═════ EXERCISE DATA ═════
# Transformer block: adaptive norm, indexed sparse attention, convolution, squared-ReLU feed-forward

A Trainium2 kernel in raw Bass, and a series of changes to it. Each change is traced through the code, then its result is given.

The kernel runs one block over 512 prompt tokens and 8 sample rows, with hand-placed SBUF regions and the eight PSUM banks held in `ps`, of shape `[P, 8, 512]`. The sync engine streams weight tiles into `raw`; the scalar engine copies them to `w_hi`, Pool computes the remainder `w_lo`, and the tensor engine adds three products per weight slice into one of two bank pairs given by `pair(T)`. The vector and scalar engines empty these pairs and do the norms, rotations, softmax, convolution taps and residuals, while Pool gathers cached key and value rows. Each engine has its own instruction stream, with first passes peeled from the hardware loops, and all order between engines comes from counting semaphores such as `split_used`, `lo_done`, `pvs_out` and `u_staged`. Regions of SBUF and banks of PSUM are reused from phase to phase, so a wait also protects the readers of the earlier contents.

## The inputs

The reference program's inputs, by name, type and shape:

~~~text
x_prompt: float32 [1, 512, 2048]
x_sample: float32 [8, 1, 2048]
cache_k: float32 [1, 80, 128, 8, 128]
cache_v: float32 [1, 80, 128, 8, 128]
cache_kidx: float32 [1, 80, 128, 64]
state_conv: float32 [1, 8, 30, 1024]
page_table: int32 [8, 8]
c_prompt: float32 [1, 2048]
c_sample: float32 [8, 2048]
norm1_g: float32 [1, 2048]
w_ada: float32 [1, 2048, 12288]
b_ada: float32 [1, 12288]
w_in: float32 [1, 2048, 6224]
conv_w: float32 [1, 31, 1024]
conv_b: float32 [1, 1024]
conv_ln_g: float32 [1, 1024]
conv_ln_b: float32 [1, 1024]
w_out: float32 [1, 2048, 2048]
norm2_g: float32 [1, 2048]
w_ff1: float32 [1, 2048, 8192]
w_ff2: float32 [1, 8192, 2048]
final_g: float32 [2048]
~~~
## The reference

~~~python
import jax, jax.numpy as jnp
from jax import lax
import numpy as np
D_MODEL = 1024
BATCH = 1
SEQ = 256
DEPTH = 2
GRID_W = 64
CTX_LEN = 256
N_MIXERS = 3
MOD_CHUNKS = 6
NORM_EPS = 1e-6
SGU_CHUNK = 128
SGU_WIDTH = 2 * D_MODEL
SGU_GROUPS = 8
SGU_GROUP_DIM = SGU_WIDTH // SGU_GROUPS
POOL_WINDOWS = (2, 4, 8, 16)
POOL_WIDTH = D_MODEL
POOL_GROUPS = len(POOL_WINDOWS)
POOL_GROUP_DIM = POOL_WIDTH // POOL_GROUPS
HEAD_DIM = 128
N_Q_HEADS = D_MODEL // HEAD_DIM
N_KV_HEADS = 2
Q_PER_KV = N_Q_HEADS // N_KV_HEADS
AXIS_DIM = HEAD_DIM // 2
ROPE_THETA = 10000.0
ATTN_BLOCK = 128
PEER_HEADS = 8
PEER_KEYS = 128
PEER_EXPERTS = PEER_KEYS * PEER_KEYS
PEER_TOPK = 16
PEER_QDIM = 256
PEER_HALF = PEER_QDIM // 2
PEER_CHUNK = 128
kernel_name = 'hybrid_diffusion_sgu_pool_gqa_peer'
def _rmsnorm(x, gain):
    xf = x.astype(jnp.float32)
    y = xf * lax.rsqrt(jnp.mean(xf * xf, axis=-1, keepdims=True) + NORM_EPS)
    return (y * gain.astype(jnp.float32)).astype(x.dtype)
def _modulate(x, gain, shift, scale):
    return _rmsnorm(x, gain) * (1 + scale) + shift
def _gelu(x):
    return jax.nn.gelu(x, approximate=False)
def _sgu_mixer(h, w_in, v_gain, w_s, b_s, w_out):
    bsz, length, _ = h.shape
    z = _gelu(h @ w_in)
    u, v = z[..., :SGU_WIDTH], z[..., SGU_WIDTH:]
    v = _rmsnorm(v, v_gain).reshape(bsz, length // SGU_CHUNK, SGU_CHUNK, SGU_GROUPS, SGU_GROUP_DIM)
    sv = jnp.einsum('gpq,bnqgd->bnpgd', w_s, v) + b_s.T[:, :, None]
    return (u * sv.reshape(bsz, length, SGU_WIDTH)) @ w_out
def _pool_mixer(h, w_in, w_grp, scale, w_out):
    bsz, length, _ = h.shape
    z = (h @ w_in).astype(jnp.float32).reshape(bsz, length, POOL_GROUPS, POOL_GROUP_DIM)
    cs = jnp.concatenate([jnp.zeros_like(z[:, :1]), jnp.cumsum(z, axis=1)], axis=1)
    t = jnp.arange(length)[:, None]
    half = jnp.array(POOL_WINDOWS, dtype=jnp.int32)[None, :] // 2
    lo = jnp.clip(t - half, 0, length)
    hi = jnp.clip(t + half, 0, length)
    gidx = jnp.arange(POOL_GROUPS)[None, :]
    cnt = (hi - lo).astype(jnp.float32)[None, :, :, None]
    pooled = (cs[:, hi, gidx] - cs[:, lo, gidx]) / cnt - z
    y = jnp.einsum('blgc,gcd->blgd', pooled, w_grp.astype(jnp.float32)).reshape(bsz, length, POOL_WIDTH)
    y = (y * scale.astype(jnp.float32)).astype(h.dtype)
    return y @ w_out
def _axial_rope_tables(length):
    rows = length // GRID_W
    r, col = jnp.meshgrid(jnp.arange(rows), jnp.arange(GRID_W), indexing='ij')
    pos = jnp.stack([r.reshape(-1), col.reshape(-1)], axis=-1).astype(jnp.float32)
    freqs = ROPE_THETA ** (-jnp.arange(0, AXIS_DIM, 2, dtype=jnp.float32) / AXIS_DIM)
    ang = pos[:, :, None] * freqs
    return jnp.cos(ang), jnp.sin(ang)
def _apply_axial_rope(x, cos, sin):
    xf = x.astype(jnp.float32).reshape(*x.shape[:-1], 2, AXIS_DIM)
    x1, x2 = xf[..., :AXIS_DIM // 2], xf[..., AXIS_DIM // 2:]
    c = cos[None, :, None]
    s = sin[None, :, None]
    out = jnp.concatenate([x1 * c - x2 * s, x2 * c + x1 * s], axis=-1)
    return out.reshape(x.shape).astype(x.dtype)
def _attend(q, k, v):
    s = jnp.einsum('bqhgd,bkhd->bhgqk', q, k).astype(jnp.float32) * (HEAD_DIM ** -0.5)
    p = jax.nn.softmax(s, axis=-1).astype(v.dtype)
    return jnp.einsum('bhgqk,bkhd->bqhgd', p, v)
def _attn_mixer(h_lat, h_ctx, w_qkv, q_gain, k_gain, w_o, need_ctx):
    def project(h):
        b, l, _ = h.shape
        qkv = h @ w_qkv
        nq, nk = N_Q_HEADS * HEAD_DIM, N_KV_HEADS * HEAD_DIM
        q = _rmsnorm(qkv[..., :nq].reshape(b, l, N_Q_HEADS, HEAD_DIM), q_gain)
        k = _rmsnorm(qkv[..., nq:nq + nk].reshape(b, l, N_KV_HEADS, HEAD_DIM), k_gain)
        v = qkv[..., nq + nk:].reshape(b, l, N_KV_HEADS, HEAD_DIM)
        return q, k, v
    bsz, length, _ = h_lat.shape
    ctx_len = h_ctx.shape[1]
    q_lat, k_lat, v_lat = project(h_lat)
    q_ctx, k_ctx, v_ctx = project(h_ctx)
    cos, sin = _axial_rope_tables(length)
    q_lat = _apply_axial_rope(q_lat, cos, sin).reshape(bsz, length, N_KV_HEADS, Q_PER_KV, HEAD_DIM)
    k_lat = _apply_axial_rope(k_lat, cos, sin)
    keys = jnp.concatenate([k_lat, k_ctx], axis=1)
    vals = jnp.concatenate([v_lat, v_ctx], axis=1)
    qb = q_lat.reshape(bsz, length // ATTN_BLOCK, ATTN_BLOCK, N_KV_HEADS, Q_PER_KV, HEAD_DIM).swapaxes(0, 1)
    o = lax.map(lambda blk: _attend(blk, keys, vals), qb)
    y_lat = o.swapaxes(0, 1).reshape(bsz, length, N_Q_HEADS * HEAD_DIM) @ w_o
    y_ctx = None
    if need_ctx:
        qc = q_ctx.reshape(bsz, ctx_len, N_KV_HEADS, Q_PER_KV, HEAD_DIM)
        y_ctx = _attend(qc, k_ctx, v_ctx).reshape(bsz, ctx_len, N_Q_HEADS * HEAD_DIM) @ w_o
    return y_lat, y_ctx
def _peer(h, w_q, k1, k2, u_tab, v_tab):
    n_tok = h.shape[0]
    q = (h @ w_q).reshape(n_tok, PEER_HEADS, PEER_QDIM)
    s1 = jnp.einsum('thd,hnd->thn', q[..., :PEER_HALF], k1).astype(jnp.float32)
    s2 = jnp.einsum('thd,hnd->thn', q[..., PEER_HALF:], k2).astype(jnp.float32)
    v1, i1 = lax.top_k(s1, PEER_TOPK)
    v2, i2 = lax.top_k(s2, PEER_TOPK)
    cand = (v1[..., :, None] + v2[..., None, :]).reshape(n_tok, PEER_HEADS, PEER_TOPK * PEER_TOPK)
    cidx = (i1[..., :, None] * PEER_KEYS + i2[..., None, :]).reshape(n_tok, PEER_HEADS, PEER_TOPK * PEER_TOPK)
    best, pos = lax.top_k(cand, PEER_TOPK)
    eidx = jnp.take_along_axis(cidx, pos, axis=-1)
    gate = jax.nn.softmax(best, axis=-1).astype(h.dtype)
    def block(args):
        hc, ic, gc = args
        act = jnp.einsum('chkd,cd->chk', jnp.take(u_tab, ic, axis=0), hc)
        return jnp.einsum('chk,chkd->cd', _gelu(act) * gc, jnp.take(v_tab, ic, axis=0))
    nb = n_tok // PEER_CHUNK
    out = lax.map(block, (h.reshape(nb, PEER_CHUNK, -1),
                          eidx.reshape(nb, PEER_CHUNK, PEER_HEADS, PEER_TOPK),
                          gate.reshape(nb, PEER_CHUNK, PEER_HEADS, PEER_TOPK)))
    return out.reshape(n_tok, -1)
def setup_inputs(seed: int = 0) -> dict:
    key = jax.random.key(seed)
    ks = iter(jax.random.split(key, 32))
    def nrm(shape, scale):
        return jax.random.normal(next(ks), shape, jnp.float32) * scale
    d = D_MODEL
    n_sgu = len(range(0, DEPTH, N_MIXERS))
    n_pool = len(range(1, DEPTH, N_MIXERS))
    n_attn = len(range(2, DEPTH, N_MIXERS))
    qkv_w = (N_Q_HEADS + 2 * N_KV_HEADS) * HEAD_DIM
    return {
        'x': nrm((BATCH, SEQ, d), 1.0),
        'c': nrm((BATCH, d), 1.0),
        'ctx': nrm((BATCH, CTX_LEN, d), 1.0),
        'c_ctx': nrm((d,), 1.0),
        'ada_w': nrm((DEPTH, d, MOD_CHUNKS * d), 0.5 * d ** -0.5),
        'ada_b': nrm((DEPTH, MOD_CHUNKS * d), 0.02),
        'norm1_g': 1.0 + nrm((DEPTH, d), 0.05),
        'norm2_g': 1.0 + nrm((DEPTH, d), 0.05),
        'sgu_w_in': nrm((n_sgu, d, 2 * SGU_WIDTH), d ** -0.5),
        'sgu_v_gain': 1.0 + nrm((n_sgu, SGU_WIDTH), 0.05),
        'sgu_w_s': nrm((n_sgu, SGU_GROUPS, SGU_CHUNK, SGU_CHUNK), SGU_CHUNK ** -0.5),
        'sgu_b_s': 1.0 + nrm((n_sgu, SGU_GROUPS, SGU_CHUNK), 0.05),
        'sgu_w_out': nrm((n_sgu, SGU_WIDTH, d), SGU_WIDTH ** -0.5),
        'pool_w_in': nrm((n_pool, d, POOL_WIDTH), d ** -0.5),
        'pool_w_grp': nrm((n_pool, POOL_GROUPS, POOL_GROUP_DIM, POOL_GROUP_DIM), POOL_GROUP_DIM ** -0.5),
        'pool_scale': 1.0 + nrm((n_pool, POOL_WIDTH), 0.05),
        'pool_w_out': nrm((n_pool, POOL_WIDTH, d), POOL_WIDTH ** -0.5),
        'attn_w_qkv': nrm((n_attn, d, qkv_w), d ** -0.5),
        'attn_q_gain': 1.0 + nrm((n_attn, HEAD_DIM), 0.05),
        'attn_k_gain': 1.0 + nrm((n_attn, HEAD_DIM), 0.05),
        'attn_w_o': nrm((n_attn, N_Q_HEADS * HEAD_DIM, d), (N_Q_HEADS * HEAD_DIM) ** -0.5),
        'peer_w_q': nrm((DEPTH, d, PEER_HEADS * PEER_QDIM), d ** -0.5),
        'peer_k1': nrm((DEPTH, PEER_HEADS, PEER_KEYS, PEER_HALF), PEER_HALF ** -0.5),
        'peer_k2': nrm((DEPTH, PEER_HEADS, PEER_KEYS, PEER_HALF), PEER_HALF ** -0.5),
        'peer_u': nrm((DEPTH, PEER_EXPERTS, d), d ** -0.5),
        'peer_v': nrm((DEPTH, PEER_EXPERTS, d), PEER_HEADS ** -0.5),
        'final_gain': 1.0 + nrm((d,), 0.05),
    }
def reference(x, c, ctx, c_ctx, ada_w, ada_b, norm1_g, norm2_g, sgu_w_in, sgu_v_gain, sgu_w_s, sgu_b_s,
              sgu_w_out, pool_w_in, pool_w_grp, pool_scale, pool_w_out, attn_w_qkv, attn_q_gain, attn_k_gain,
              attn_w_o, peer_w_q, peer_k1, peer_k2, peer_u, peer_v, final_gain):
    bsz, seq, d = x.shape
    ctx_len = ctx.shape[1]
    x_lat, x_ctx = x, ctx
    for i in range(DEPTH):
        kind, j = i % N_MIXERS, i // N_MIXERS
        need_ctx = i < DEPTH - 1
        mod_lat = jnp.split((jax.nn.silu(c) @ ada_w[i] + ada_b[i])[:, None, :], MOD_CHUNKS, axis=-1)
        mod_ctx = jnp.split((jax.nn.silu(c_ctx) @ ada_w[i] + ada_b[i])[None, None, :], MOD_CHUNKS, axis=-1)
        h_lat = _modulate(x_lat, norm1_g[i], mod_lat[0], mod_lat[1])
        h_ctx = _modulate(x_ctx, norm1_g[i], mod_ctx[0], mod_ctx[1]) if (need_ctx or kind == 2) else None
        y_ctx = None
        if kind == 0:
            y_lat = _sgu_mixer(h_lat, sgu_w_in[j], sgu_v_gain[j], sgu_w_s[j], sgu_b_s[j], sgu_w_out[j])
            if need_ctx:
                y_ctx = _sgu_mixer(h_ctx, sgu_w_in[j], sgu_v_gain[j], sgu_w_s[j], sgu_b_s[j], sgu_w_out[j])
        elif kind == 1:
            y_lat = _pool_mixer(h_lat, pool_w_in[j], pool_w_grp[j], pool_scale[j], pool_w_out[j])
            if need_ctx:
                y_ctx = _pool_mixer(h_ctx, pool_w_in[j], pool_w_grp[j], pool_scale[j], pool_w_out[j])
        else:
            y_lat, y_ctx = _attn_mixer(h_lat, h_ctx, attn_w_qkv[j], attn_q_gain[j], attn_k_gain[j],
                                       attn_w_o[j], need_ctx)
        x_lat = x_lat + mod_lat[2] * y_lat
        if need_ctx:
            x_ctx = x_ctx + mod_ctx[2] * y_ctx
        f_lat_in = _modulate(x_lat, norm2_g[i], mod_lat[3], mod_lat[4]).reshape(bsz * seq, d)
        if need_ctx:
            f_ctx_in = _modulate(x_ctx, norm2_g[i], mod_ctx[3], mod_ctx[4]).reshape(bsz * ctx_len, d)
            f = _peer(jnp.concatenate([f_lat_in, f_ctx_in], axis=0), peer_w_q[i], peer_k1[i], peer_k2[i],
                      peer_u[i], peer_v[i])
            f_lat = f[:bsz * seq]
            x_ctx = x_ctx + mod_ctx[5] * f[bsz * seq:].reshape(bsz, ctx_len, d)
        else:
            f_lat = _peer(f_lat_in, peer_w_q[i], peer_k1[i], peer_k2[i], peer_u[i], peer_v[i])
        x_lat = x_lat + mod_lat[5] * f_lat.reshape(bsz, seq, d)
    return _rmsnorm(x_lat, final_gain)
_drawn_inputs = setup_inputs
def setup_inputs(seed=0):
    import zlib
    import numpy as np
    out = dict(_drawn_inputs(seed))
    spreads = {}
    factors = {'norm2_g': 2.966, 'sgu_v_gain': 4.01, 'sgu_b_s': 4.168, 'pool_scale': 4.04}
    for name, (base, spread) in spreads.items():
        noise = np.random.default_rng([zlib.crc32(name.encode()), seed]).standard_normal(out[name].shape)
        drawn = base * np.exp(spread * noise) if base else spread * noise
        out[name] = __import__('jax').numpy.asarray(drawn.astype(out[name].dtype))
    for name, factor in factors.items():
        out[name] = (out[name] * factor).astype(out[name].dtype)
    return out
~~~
═════
* **ACTIVITY**
Look above for the line with "w_ff2: float32 [1, 8192, 2048]"; retype exactly that line, every line after it up to the line with "sv = jnp.einsum('gpq,bnqgd->bnpgd', w_s, v)", and that line too, nothing else.

* **WRITTEN ANSWER**
w_ff2: float32 [1, 8192, 2048]
final_g: float32 [2048]
~~~
## The reference

~~~python
import jax, jax.numpy as jnp
from jax import lax
import numpy as np
D_MODEL = 1024
BATCH = 1
SEQ = 256
DEPTH = 2
GRID_W = 64
CTX_LEN = 256
N_MIXERS = 3
MOD_CHUNKS = 6
NORM_EPS = 1e-6
SGU_CHUNK = 128
SGU_WIDTH = 2 * D_MODEL
SGU_GROUPS = 8
SGU_GROUP_DIM = SGU_WIDTH // SGU_GROUPS
POOL_WINDOWS = (2, 4, 8, 16)
POOL_WIDTH = D_MODEL
POOL_GROUPS = len(POOL_WINDOWS)
POOL_GROUP_DIM = POOL_WIDTH // POOL_GROUPS
HEAD_DIM = 128
N_Q_HEADS = D_MODEL // HEAD_DIM
N_KV_HEADS = 2
Q_PER_KV = N_Q_HEADS // N_KV_HEADS
AXIS_DIM = HEAD_DIM // 2
ROPE_THETA = 10000.0
ATTN_BLOCK = 128
PEER_HEADS = 8
PEER_KEYS = 128
PEER_EXPERTS = PEER_KEYS * PEER_KEYS
PEER_TOPK = 16
PEER_QDIM = 256
PEER_HALF = PEER_QDIM // 2
PEER_CHUNK = 128
kernel_name = 'hybrid_diffusion_sgu_pool_gqa_peer'
def _rmsnorm(x, gain):
    xf = x.astype(jnp.float32)
    y = xf * lax.rsqrt(jnp.mean(xf * xf, axis=-1, keepdims=True) + NORM_EPS)
    return (y * gain.astype(jnp.float32)).astype(x.dtype)
def _modulate(x, gain, shift, scale):
    return _rmsnorm(x, gain) * (1 + scale) + shift
def _gelu(x):
    return jax.nn.gelu(x, approximate=False)
def _sgu_mixer(h, w_in, v_gain, w_s, b_s, w_out):
    bsz, length, _ = h.shape
    z = _gelu(h @ w_in)
    u, v = z[..., :SGU_WIDTH], z[..., SGU_WIDTH:]
    v = _rmsnorm(v, v_gain).reshape(bsz, length // SGU_CHUNK, SGU_CHUNK, SGU_GROUPS, SGU_GROUP_DIM)
    sv = jnp.einsum('gpq,bnqgd->bnpgd', w_s, v) + b_s.T[:, :, None]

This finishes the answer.